* [WHAT YOU ARE ASKED TO DO] Retrieve every line of the data holding the word "link".
START DATA TO USE
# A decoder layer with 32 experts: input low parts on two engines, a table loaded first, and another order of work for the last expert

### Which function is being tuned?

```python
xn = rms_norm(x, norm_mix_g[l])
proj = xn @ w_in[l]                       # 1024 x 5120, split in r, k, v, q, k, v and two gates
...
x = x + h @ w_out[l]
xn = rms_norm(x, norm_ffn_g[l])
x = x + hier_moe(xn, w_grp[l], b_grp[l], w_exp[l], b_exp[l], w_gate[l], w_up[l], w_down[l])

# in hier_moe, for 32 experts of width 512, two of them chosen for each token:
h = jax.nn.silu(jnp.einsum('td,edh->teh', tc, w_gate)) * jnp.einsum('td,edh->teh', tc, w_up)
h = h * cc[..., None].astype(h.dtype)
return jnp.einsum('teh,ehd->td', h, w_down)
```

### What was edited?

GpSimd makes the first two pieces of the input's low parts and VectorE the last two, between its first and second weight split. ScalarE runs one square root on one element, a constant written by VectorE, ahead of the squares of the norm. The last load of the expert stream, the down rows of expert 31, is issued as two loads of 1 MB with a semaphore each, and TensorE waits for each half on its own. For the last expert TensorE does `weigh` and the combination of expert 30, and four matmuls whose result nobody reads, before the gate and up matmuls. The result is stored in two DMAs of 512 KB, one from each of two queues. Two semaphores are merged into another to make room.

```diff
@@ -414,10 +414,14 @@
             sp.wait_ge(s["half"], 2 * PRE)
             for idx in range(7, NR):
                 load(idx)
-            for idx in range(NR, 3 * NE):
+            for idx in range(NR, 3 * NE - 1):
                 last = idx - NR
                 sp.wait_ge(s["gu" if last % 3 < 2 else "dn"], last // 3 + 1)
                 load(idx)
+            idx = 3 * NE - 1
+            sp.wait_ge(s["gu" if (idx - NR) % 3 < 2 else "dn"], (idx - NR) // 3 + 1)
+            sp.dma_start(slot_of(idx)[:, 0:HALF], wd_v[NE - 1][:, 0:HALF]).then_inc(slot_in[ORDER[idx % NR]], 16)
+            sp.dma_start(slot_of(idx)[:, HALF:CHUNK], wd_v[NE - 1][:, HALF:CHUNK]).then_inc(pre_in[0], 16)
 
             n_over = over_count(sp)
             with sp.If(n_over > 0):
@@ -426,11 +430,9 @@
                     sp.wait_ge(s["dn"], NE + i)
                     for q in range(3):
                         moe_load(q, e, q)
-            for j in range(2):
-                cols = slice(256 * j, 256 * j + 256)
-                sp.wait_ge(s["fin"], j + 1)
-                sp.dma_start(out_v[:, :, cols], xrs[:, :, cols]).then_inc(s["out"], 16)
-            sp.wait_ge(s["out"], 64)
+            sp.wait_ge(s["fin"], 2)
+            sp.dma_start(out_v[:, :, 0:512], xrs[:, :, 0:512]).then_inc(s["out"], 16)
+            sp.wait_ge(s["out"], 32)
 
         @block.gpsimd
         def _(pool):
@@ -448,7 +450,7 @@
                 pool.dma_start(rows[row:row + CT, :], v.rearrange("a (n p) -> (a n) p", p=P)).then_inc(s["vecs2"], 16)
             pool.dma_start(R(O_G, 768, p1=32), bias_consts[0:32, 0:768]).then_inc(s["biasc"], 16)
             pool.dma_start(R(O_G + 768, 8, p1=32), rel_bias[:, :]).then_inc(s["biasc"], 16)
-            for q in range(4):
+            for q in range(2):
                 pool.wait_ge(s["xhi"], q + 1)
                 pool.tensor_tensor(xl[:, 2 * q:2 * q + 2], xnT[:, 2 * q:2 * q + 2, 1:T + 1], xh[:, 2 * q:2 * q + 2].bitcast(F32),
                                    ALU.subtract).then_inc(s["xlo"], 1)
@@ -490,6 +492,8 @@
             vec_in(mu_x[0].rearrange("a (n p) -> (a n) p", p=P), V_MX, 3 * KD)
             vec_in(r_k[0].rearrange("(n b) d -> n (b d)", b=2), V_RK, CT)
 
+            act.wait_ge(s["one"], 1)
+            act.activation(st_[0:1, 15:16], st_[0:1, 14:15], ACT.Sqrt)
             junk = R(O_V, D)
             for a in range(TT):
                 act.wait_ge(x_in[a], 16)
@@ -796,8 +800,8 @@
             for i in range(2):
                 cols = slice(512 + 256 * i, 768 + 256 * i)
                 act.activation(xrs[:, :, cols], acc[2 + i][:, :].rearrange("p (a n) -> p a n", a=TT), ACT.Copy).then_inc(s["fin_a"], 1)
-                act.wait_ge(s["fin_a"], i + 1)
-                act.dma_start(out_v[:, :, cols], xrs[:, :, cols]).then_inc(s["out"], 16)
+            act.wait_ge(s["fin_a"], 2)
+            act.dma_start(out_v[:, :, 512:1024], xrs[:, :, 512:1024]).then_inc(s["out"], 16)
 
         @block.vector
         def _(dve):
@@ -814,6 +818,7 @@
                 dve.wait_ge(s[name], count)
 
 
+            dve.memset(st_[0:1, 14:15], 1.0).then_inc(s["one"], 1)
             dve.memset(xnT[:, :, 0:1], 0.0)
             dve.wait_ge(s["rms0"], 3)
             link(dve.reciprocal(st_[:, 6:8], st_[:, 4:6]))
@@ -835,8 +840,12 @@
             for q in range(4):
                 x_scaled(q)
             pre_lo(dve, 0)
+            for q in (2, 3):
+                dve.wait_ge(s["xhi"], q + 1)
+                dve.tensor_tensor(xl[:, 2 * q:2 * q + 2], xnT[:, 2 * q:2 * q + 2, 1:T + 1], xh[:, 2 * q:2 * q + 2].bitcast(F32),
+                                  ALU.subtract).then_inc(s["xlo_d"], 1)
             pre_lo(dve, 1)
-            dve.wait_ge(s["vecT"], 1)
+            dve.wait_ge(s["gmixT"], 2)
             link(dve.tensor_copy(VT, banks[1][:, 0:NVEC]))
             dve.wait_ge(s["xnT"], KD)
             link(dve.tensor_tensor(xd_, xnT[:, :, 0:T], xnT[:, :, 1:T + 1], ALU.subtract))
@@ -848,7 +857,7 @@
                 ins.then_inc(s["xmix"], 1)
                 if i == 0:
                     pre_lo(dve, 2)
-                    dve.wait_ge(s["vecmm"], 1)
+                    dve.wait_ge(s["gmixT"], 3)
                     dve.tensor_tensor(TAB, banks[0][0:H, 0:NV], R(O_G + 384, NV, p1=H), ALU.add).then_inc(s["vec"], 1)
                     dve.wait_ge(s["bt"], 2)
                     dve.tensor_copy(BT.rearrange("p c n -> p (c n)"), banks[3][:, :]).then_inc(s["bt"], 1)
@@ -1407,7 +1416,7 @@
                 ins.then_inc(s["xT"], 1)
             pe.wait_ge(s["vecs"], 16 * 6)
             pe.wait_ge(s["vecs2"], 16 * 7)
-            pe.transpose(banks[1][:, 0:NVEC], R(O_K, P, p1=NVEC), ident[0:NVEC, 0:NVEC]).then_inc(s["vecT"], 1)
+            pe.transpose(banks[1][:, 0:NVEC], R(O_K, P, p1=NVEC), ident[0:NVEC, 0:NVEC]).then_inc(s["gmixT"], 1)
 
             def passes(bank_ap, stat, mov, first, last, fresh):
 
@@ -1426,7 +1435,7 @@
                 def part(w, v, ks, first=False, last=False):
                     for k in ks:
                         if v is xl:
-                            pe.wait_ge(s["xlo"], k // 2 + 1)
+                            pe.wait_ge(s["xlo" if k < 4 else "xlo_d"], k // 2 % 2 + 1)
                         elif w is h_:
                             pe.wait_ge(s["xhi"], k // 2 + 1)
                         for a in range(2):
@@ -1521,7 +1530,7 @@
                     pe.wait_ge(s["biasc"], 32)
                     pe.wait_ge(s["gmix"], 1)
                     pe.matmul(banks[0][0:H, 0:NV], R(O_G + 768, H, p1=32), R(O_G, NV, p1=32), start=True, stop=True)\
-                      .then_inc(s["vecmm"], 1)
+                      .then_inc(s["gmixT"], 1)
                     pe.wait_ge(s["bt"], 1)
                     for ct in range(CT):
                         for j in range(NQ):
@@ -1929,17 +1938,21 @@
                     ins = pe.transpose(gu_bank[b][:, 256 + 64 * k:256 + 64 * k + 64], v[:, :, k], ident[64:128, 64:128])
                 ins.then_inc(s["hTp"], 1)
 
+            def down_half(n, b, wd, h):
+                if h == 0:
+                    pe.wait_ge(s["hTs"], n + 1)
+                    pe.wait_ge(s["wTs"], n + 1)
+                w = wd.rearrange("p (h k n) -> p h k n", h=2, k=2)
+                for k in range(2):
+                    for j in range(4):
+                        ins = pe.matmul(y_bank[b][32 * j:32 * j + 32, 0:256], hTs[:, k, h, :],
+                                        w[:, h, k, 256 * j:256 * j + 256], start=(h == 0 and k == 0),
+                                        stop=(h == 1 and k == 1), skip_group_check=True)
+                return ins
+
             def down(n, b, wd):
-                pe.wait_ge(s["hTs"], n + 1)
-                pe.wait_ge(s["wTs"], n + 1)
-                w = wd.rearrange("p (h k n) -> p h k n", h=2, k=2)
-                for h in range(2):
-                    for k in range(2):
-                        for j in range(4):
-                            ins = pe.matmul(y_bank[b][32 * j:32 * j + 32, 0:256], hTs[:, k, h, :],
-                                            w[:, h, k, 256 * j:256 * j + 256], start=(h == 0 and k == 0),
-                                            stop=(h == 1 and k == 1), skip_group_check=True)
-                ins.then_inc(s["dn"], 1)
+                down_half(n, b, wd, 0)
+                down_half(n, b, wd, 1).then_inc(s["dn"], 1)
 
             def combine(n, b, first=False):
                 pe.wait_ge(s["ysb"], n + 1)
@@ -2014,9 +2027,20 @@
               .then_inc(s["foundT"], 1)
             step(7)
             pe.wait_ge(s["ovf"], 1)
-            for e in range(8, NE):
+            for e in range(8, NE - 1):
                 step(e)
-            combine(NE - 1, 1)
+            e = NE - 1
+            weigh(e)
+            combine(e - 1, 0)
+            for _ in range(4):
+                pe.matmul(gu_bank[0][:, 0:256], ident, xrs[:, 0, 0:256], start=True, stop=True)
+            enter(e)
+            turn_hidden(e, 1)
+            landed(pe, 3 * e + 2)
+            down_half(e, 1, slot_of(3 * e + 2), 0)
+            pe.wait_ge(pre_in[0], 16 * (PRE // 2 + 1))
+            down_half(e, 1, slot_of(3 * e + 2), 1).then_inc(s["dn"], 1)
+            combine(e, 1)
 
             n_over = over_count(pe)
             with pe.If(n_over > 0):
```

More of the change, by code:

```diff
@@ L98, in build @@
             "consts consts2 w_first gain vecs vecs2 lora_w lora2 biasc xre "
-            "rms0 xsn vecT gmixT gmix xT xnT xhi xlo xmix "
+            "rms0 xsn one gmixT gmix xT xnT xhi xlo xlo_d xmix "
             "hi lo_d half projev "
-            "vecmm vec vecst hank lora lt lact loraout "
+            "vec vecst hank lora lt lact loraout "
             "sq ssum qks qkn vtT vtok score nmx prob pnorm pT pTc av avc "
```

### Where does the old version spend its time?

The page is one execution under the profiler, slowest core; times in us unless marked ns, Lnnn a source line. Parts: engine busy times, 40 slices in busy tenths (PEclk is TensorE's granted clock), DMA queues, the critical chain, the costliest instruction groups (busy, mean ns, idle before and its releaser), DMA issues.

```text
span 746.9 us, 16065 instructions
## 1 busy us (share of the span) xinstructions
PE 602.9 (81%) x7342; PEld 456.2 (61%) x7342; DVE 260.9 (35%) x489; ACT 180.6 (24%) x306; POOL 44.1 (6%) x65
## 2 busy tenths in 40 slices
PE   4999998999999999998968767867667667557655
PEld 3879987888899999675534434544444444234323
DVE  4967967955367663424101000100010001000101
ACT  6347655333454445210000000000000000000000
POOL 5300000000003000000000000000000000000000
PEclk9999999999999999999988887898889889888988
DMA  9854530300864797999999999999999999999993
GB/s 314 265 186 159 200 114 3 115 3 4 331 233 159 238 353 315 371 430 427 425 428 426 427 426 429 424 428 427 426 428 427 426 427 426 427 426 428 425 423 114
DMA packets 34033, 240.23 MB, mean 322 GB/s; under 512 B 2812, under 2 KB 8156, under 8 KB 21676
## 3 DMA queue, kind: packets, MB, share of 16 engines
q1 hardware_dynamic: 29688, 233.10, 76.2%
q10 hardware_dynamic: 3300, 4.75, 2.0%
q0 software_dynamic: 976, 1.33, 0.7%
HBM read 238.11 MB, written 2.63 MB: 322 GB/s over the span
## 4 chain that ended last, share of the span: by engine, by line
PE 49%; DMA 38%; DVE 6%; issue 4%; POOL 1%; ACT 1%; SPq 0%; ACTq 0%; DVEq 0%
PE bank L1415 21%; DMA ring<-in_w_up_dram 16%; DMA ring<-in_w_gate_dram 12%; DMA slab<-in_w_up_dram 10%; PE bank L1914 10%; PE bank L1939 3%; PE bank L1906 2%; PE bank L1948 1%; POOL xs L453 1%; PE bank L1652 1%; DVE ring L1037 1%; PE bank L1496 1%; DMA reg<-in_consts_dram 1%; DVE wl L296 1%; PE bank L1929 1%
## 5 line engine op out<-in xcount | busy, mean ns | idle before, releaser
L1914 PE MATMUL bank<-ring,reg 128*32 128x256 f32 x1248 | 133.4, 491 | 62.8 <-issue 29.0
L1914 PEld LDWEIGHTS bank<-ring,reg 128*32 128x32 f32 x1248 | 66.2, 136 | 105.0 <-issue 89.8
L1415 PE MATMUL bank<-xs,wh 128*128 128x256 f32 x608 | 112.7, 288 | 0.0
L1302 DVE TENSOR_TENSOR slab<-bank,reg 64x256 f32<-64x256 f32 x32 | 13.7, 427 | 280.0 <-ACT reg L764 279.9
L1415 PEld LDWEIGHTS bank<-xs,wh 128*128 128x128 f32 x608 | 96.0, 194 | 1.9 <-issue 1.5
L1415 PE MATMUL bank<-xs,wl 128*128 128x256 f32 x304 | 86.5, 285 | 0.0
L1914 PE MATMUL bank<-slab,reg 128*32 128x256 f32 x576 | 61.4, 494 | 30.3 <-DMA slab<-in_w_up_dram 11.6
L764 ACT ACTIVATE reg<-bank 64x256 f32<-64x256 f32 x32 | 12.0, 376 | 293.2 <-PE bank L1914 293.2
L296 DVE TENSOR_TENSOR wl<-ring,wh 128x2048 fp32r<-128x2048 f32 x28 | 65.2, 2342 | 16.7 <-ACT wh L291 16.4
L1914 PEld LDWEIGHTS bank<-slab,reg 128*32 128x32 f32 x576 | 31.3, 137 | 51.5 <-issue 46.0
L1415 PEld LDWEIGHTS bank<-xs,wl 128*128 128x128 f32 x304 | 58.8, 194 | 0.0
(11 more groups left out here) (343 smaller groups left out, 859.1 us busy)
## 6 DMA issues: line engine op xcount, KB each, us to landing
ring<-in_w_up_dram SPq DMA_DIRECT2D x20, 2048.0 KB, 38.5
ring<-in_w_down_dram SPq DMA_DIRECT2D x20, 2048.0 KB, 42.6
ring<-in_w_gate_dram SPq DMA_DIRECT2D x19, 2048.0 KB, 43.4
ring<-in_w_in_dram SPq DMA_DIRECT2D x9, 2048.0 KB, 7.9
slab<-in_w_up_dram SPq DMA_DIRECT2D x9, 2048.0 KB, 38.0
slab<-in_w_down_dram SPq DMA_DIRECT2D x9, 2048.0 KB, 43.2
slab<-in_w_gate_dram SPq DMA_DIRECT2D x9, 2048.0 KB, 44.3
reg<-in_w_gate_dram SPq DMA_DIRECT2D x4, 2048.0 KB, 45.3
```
END DATA TO USE
* [TASK RESPONSE]
             link(dve.reciprocal(st_[:, 6:8], st_[:, 4:6]))
             link(dve.tensor_copy(VT, banks[1][:, 0:NVEC]))
             link(dve.tensor_tensor(xd_, xnT[:, :, 0:T], xnT[:, :, 1:T + 1], ALU.subtract))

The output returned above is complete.